*** Block opens ***

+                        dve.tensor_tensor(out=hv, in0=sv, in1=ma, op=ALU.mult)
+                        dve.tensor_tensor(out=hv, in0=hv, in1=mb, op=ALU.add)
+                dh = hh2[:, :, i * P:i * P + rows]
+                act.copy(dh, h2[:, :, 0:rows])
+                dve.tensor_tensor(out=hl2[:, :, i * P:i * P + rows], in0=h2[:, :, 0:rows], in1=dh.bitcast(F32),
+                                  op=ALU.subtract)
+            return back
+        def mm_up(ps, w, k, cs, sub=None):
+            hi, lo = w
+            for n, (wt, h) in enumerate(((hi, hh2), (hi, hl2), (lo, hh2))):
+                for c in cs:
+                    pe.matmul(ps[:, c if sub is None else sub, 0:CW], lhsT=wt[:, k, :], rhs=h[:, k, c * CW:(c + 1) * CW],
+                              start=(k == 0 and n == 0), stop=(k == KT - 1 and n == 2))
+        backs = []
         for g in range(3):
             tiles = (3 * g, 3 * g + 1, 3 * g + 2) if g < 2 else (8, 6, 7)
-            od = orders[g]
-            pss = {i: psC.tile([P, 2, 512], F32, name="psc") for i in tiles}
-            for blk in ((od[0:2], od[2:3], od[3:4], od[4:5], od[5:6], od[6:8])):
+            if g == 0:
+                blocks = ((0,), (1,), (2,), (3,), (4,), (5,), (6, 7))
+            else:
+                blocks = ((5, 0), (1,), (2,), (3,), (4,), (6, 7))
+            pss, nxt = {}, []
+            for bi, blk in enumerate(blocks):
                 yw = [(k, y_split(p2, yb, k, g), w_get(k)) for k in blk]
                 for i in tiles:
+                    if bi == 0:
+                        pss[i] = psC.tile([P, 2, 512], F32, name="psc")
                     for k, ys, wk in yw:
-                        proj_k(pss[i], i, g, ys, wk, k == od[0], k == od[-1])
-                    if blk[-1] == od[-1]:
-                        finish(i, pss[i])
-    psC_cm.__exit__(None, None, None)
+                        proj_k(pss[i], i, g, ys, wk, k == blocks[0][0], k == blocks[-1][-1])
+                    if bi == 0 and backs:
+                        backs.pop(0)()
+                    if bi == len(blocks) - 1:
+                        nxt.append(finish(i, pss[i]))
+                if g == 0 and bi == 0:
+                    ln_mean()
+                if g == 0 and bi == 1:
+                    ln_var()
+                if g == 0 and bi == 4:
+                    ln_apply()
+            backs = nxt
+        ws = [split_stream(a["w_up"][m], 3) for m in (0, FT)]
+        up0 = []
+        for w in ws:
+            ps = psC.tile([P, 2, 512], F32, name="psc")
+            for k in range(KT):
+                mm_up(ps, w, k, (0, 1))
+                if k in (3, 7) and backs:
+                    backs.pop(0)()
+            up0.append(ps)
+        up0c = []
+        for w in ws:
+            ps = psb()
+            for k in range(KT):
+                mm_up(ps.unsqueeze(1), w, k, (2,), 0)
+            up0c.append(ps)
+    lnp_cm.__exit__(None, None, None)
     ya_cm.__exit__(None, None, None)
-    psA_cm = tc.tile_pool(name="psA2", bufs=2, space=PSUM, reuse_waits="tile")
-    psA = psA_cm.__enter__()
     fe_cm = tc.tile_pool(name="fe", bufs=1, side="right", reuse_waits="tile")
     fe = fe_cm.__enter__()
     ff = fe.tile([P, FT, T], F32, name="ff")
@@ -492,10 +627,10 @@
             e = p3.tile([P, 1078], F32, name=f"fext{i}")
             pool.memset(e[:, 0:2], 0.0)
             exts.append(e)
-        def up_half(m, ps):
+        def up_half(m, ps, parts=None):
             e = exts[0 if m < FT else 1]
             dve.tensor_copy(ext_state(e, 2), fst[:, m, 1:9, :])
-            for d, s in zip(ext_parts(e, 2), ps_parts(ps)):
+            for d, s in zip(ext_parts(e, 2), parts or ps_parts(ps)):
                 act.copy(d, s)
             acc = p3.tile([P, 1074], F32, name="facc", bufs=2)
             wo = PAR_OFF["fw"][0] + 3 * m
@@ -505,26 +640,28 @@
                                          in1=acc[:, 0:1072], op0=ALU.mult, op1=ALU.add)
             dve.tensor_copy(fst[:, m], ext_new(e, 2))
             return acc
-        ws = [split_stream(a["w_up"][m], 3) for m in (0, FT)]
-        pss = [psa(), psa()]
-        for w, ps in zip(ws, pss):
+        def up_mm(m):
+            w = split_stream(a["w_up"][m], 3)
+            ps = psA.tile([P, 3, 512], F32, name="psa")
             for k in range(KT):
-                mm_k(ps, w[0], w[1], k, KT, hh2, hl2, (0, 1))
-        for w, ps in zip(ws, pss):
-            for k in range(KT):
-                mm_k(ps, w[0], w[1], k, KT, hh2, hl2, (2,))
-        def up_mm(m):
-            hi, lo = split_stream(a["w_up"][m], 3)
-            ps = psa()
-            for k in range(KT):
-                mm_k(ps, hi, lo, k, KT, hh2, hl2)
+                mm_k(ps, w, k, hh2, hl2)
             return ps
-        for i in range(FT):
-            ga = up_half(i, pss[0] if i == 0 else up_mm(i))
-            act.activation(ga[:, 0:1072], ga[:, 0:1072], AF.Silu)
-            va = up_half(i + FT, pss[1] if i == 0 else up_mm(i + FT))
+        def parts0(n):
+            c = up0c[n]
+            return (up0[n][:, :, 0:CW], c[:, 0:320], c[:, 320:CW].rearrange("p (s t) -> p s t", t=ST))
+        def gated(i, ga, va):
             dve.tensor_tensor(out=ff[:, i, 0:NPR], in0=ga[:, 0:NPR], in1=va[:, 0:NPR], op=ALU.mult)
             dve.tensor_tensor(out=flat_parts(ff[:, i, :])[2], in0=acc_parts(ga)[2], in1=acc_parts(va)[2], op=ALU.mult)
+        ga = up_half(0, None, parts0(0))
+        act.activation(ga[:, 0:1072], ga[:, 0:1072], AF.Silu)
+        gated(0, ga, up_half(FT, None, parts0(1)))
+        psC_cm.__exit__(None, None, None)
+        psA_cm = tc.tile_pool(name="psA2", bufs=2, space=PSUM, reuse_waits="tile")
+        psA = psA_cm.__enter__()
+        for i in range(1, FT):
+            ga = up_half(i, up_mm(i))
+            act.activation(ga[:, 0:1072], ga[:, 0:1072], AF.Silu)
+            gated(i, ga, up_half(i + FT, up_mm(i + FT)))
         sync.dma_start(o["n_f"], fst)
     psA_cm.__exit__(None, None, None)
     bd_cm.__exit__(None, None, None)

*** Block closes ***
*** Block opens ***

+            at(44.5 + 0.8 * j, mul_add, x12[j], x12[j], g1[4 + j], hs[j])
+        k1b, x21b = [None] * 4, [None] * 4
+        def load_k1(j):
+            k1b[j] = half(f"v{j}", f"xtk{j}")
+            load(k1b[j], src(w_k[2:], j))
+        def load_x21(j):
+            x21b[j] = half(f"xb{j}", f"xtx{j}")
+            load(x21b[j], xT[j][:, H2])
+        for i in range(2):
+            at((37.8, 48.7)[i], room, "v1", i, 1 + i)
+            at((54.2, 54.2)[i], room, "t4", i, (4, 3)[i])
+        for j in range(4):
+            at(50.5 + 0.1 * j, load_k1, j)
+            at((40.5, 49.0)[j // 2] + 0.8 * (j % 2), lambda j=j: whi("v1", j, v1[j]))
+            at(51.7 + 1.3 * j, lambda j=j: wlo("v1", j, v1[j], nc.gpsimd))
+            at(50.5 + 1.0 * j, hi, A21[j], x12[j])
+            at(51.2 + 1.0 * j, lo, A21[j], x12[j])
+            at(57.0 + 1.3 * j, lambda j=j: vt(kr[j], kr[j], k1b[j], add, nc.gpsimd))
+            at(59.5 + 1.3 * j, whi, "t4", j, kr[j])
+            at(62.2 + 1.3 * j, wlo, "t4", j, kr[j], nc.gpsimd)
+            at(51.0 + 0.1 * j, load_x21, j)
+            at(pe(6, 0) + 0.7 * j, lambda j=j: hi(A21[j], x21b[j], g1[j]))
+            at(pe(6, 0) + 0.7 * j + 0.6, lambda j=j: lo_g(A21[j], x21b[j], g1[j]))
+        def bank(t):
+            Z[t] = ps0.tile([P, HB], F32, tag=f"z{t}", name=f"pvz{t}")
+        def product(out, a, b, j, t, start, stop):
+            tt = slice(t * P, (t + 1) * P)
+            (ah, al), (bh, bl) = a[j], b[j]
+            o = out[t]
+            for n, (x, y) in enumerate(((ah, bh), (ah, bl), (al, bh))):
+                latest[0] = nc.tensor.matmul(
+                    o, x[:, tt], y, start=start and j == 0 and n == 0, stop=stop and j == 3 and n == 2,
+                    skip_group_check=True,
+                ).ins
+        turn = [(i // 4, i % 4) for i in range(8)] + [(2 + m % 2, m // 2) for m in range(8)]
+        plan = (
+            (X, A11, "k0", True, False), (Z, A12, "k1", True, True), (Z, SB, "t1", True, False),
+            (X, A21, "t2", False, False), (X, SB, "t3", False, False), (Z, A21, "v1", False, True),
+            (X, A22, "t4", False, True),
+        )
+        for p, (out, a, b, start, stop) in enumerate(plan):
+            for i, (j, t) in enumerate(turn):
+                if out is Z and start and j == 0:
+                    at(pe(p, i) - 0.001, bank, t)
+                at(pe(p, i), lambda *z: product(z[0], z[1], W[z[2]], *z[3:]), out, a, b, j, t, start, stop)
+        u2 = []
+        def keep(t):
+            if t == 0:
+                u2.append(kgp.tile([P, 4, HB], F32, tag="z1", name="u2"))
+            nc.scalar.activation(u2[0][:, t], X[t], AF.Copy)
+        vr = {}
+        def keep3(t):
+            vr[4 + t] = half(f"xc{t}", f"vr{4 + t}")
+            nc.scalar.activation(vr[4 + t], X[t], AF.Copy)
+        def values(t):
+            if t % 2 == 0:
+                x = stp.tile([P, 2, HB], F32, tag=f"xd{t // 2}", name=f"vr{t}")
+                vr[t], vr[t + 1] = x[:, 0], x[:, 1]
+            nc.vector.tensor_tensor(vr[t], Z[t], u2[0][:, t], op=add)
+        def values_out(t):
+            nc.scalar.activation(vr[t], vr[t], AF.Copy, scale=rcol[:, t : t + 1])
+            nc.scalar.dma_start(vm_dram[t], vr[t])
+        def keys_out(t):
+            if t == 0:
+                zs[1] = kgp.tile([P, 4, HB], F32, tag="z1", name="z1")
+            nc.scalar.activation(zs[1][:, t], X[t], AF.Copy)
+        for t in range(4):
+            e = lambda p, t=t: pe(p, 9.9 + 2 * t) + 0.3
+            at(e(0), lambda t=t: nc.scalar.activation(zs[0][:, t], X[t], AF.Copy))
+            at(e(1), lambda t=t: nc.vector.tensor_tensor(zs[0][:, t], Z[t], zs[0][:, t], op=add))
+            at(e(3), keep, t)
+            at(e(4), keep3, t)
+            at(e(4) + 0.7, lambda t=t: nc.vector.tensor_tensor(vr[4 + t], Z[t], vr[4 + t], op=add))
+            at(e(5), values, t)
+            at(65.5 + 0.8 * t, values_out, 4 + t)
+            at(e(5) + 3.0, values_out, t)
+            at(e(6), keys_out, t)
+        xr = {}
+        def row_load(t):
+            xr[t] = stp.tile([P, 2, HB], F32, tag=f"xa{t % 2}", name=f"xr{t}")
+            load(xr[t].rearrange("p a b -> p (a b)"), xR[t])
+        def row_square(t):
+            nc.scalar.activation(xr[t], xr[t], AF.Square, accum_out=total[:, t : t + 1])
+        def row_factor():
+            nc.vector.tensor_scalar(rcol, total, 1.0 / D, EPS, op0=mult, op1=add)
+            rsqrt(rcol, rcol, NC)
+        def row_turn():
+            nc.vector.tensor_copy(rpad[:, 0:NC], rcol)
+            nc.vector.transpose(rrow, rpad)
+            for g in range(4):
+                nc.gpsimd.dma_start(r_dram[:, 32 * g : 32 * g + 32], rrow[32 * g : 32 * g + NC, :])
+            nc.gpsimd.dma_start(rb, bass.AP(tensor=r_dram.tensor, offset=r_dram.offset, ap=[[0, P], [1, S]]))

*** Block closes ***

** Work required **
The string "total" marks the lines to return from the material. Copy each one.

** Your response **
+            nc.scalar.activation(xr[t], xr[t], AF.Square, accum_out=total[:, t : t + 1])
+            nc.vector.tensor_scalar(rcol, total, 1.0 / D, EPS, op0=mult, op1=add)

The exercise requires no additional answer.